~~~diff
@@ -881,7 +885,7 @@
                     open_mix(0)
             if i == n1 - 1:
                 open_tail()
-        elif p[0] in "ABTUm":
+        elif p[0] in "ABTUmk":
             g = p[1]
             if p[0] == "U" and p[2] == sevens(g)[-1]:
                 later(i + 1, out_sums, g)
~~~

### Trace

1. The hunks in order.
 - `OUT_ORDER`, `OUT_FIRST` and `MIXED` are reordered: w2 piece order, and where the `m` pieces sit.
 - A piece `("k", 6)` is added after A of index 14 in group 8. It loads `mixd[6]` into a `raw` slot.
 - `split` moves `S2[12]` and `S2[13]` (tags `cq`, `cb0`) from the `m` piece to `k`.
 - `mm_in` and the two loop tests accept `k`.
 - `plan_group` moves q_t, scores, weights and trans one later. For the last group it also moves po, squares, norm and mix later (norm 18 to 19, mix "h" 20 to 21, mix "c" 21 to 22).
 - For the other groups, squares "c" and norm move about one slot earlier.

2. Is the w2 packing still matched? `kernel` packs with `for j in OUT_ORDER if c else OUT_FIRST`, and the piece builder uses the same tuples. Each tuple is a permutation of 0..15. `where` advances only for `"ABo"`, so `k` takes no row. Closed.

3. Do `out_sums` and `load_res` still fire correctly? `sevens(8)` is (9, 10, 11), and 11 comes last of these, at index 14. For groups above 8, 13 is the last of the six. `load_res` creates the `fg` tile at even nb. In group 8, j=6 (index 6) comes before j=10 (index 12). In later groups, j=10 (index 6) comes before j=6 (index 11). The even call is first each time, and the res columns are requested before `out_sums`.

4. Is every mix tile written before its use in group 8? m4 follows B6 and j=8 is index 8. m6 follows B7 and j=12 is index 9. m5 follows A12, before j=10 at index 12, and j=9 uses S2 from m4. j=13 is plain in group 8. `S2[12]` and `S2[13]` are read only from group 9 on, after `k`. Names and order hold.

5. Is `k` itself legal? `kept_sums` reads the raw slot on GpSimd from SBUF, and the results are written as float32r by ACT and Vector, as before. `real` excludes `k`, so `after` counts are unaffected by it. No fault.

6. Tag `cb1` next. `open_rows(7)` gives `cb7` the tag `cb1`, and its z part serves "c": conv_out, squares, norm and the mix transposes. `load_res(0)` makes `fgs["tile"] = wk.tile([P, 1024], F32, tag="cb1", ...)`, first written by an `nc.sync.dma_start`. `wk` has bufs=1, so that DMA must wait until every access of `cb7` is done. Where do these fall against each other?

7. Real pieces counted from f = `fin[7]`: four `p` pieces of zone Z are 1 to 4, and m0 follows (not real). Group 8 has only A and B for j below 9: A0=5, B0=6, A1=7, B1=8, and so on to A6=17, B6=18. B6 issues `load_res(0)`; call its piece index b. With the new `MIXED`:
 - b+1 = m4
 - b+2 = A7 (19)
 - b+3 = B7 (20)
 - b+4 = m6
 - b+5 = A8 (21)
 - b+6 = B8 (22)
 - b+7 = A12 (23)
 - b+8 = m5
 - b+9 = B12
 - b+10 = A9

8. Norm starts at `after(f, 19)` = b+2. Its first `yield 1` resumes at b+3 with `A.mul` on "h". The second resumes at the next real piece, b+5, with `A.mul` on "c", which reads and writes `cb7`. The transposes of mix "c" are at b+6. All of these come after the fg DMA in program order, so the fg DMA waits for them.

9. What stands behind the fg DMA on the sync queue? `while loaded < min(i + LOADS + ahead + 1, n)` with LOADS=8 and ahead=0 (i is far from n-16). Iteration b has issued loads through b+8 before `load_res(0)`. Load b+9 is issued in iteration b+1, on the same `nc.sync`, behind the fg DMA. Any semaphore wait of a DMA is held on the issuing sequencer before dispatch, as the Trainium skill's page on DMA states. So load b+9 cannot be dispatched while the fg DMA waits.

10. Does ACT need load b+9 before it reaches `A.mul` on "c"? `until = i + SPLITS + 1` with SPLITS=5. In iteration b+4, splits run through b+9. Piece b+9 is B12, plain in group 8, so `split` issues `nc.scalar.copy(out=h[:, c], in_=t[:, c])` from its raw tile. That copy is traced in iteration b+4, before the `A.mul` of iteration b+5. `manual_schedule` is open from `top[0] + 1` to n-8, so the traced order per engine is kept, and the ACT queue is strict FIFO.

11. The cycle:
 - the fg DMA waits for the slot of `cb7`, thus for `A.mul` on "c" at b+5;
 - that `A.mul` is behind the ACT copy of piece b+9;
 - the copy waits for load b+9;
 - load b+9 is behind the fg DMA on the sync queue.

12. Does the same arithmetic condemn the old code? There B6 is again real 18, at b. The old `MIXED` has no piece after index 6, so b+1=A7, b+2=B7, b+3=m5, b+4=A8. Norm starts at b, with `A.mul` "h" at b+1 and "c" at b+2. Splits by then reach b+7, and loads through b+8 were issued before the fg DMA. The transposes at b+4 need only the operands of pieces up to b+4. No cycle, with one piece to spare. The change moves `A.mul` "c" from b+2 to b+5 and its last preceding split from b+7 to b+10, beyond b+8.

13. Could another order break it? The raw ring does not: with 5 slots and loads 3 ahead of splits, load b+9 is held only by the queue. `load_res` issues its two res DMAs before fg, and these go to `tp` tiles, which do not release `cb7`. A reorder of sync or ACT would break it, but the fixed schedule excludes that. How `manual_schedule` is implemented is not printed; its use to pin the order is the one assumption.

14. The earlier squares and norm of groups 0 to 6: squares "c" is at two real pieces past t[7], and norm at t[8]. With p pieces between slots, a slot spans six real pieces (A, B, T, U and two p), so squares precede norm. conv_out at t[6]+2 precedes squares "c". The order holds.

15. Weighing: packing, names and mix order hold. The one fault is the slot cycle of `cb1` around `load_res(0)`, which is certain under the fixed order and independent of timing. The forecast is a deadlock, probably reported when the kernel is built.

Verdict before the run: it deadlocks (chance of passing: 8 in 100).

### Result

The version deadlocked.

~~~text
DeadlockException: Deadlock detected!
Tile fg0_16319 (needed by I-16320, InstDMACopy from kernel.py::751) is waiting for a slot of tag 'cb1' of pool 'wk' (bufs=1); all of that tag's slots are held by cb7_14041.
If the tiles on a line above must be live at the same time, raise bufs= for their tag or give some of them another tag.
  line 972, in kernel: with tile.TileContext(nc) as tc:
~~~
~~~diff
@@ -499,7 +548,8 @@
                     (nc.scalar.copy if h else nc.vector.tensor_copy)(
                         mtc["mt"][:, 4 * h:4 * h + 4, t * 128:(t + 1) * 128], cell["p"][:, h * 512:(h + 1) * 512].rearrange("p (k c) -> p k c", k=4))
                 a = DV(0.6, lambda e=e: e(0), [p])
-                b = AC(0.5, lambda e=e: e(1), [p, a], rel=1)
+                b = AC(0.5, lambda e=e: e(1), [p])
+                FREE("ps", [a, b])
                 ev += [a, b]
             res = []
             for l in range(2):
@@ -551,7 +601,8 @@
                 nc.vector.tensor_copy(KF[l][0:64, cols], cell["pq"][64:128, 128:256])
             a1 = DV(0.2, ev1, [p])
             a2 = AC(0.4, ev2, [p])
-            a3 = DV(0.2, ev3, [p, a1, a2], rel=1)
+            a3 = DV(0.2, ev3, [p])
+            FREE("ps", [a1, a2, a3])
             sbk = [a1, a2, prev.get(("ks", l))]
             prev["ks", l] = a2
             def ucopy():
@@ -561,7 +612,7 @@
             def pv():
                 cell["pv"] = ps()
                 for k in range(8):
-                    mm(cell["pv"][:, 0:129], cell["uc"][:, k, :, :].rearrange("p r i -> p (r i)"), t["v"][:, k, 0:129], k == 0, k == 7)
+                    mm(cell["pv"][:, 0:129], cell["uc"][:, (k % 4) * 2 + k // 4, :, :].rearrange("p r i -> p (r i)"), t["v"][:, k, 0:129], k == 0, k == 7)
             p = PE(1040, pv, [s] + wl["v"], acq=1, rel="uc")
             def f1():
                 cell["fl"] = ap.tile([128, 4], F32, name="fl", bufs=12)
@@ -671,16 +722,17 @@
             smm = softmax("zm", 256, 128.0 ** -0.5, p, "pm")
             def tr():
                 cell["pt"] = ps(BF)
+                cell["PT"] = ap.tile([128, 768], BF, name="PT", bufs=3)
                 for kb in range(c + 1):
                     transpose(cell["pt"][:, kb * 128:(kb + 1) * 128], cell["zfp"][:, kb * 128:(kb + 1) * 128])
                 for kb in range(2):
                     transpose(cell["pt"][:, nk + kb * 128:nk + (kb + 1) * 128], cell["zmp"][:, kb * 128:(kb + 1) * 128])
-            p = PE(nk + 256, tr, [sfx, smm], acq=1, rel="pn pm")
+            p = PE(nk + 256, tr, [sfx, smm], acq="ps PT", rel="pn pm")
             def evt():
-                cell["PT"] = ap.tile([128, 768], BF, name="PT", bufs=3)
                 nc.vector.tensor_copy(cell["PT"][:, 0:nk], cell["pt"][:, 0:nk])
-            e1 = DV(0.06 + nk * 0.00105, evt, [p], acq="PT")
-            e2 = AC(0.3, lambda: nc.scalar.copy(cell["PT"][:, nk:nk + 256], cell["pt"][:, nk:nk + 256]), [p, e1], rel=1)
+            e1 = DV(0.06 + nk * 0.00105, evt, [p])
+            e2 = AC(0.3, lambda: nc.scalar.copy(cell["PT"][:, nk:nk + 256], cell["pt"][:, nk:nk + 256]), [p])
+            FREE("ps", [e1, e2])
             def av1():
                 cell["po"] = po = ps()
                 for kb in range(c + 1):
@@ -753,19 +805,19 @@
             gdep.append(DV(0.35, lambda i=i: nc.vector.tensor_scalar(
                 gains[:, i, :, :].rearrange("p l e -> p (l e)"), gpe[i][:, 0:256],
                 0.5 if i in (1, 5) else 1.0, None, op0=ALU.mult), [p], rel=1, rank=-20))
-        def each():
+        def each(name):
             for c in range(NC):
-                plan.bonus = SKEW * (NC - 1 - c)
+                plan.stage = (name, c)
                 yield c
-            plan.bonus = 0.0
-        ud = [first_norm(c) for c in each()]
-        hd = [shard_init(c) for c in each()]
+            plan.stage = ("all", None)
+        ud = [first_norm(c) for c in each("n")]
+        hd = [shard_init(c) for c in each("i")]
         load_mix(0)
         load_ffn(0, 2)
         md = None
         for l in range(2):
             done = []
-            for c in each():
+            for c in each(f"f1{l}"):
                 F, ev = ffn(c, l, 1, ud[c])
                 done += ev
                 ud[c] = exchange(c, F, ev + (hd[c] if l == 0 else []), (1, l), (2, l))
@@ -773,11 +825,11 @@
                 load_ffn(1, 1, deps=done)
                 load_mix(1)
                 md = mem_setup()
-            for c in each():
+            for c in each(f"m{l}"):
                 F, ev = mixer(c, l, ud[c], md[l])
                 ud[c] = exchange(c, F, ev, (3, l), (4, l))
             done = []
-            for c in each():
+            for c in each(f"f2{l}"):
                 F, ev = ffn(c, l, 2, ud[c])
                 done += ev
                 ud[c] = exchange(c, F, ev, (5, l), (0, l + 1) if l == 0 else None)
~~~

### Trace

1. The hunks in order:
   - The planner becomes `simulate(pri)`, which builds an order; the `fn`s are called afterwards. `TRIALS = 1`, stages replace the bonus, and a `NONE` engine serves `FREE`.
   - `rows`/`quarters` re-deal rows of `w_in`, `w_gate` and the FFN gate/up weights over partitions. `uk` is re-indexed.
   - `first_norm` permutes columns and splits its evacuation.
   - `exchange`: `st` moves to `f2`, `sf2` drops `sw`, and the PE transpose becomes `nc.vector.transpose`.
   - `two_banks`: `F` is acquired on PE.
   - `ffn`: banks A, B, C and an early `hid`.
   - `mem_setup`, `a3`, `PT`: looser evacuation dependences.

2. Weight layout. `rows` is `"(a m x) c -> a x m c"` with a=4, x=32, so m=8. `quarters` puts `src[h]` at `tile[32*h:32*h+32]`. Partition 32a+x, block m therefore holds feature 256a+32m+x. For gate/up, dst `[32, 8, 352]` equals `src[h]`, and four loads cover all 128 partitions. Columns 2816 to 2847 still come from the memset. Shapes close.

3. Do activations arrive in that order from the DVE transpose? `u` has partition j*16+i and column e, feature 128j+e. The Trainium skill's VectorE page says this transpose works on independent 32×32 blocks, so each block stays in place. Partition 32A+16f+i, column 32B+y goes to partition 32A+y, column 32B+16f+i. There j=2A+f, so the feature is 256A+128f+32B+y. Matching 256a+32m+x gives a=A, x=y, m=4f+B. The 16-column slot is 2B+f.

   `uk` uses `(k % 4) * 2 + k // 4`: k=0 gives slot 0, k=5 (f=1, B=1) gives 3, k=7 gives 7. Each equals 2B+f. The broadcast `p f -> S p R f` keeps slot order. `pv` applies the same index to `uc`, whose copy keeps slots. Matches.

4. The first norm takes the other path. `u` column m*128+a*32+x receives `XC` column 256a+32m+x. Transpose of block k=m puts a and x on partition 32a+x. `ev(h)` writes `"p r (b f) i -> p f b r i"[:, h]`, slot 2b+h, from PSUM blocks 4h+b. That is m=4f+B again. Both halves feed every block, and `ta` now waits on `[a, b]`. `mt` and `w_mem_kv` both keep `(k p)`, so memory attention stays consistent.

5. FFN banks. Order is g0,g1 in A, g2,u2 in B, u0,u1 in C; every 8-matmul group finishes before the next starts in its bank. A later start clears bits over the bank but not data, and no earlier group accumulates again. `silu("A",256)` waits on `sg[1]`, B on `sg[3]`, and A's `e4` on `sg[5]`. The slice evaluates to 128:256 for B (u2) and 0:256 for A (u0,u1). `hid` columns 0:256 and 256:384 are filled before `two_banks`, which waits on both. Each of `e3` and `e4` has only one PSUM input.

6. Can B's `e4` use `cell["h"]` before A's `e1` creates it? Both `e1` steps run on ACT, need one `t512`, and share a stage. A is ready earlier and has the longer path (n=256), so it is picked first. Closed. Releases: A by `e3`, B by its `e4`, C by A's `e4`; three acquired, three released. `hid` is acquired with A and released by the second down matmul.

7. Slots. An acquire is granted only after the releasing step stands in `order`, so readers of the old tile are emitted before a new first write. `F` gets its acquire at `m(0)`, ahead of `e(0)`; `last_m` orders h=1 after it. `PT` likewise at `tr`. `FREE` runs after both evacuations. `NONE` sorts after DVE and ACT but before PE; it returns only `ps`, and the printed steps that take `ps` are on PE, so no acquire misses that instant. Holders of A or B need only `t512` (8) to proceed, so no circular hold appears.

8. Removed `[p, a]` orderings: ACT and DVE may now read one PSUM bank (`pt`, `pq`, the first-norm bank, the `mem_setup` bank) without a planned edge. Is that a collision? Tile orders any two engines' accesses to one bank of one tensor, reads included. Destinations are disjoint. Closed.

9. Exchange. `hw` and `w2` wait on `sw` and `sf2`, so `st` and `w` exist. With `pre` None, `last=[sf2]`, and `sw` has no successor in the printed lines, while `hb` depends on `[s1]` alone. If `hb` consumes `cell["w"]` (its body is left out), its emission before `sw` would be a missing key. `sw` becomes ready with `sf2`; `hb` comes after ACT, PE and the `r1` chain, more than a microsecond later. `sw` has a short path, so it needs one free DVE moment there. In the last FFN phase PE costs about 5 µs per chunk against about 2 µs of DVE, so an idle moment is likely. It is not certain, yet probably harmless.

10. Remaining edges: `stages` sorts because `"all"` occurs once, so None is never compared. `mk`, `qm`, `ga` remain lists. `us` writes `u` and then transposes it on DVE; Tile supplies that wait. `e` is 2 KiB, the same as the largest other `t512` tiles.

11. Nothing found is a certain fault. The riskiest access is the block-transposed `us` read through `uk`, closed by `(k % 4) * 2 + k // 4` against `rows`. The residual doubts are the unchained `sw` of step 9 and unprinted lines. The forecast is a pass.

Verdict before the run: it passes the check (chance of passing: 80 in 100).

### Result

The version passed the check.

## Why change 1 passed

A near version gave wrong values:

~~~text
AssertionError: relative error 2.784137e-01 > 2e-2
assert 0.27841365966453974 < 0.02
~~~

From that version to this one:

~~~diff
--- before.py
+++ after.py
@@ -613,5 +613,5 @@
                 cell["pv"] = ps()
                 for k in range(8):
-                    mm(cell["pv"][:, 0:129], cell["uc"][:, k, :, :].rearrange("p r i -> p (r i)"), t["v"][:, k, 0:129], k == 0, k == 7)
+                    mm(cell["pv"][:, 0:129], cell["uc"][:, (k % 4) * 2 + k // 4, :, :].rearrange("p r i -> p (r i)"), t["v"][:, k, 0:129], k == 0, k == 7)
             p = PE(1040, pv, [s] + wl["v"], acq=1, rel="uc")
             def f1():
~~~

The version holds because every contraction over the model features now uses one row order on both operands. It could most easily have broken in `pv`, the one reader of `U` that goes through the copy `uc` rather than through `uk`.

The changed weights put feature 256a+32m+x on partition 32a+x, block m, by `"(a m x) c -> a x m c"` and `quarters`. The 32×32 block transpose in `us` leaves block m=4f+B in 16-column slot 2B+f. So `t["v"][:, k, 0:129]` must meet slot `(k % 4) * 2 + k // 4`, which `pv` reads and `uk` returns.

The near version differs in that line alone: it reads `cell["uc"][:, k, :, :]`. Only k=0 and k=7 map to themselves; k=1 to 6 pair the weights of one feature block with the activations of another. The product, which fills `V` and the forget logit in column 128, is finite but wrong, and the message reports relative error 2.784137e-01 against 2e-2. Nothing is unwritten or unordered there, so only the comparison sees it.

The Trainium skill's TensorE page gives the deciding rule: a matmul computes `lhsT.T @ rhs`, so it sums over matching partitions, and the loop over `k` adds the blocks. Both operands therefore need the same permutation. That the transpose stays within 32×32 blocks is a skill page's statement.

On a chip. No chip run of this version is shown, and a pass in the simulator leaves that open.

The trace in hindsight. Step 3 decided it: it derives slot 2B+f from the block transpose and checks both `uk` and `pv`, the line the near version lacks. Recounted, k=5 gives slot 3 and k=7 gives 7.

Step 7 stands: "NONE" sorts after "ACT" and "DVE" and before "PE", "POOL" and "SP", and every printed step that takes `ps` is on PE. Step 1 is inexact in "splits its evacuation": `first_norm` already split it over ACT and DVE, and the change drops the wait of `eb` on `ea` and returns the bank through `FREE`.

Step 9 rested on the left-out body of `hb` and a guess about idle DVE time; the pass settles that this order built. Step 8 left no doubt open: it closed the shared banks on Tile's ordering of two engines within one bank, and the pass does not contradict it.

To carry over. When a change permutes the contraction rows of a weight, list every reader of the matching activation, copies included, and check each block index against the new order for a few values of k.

= = = =

▶ **Directions**
Tell me how many lines of the data hold the word "fixed", giving only the number.

▶ **Answer**
2